### Work instruction
Transcribe, verbatim, every line from the start of the entries through the line that contains "Identity rounding goes."; include both boundary lines and omit all others.

-=-=-=-=-

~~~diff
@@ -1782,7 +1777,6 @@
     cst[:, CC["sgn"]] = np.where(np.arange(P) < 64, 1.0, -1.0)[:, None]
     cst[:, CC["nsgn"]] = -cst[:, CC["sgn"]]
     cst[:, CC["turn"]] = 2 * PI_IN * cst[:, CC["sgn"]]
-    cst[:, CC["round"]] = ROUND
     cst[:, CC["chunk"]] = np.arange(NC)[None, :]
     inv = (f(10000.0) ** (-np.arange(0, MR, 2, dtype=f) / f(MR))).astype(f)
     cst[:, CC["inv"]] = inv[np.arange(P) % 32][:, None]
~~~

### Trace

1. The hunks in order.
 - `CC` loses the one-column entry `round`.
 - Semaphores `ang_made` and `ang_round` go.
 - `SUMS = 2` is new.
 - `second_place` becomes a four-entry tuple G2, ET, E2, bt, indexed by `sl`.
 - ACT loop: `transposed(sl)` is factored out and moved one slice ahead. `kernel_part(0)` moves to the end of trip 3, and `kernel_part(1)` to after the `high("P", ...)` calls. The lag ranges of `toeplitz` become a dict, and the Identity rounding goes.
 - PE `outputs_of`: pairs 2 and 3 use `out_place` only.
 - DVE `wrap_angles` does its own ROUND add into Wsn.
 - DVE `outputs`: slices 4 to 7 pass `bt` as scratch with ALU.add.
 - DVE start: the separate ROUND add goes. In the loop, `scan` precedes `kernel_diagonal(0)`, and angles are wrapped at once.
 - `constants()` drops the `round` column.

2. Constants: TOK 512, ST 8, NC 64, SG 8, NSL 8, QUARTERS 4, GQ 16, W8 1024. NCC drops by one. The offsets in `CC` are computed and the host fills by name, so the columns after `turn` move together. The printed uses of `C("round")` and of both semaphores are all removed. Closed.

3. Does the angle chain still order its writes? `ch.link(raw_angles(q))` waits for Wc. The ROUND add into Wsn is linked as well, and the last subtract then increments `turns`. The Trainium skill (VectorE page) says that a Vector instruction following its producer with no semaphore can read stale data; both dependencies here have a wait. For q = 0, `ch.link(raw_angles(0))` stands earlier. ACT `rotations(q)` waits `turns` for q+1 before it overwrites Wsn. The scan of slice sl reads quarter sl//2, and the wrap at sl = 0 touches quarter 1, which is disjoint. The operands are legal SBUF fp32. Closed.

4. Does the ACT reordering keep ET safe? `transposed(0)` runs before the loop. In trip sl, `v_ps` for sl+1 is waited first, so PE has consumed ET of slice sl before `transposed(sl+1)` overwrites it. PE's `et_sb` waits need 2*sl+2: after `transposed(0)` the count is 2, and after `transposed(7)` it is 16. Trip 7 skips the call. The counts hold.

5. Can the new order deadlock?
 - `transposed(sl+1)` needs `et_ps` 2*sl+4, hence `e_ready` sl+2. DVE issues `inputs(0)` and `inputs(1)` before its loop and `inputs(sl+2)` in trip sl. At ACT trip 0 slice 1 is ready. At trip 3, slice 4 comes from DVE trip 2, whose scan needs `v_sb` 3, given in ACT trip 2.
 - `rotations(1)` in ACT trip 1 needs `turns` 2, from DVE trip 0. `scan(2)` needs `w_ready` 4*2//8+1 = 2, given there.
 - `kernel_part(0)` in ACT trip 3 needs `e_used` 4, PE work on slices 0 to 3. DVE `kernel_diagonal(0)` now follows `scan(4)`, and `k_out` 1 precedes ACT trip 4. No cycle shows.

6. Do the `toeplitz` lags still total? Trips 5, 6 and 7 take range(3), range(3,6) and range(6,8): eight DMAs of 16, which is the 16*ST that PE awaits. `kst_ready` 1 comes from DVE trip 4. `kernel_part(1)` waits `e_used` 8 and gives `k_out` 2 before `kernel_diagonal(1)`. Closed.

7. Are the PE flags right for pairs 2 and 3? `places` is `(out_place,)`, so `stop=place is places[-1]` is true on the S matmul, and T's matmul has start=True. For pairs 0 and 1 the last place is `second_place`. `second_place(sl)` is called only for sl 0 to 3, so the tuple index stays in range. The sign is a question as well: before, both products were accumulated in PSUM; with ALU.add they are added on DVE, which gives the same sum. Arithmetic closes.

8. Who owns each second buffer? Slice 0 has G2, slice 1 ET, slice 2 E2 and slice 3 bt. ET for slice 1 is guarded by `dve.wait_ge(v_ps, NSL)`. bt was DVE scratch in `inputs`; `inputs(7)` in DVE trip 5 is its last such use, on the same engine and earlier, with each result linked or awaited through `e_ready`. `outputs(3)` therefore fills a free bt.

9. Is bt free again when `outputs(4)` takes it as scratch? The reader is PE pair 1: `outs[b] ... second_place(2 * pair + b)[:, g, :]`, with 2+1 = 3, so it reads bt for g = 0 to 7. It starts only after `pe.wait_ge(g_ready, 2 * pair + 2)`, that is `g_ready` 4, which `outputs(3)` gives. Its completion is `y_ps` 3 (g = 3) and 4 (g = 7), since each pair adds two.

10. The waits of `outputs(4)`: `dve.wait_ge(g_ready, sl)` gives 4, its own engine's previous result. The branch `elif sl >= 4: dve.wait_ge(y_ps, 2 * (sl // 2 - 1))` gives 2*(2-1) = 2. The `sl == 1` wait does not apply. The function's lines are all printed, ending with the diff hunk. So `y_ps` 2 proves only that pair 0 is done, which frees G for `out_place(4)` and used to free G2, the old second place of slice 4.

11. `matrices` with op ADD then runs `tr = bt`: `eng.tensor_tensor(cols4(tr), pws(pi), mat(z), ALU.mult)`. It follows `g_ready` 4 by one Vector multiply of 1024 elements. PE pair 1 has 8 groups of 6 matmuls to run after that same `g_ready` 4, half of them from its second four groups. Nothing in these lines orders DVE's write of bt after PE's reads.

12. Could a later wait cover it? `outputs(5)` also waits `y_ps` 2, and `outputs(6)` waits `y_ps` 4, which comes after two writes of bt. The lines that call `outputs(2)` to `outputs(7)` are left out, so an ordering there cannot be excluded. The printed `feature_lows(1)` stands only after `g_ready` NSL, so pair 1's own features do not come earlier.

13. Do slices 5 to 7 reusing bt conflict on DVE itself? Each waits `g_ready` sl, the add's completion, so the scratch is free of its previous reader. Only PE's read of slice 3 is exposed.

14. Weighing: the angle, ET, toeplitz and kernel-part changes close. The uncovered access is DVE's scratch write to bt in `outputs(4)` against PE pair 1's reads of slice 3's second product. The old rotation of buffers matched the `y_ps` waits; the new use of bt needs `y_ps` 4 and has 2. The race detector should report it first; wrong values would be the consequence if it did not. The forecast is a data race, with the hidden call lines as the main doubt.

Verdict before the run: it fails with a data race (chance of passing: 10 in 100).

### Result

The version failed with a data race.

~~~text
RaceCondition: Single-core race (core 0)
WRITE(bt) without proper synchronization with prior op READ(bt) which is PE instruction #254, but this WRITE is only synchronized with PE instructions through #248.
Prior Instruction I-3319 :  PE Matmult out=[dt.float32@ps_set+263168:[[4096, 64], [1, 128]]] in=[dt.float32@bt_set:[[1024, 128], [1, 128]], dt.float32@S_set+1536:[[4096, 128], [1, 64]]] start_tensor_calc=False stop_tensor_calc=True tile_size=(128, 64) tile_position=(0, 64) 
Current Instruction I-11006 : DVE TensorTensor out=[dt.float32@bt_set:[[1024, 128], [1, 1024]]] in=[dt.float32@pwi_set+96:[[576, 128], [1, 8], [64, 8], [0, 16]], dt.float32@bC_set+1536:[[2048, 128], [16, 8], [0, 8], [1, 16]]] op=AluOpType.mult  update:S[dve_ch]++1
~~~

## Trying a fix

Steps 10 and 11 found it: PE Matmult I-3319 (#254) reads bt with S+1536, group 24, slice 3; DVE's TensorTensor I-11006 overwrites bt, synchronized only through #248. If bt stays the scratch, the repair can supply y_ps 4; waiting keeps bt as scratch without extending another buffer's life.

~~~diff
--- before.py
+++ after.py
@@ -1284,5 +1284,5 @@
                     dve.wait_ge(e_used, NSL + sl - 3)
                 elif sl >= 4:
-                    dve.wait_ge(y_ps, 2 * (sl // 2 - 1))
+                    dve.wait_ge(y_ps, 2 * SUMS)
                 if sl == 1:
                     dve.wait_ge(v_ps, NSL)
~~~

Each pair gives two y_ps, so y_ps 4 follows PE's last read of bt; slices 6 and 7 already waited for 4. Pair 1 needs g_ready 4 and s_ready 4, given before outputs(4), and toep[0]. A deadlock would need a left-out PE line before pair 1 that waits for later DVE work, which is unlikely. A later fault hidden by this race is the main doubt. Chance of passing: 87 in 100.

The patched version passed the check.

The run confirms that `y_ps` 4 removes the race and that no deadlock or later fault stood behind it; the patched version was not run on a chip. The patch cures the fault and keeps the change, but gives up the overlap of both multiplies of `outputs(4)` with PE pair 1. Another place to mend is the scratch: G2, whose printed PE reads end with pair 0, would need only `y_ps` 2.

-=-=-=-=-

### Expected answer
~~~diff
@@ -1782,7 +1777,6 @@
     cst[:, CC["sgn"]] = np.where(np.arange(P) < 64, 1.0, -1.0)[:, None]
     cst[:, CC["nsgn"]] = -cst[:, CC["sgn"]]
     cst[:, CC["turn"]] = 2 * PI_IN * cst[:, CC["sgn"]]
-    cst[:, CC["round"]] = ROUND
     cst[:, CC["chunk"]] = np.arange(NC)[None, :]
     inv = (f(10000.0) ** (-np.arange(0, MR, 2, dtype=f) / f(MR))).astype(f)
     cst[:, CC["inv"]] = inv[np.arange(P) % 32][:, None]
~~~

### Trace

1. The hunks in order.
 - `CC` loses the one-column entry `round`.
 - Semaphores `ang_made` and `ang_round` go.
 - `SUMS = 2` is new.
 - `second_place` becomes a four-entry tuple G2, ET, E2, bt, indexed by `sl`.
 - ACT loop: `transposed(sl)` is factored out and moved one slice ahead. `kernel_part(0)` moves to the end of trip 3, and `kernel_part(1)` to after the `high("P", ...)` calls. The lag ranges of `toeplitz` become a dict, and the Identity rounding goes.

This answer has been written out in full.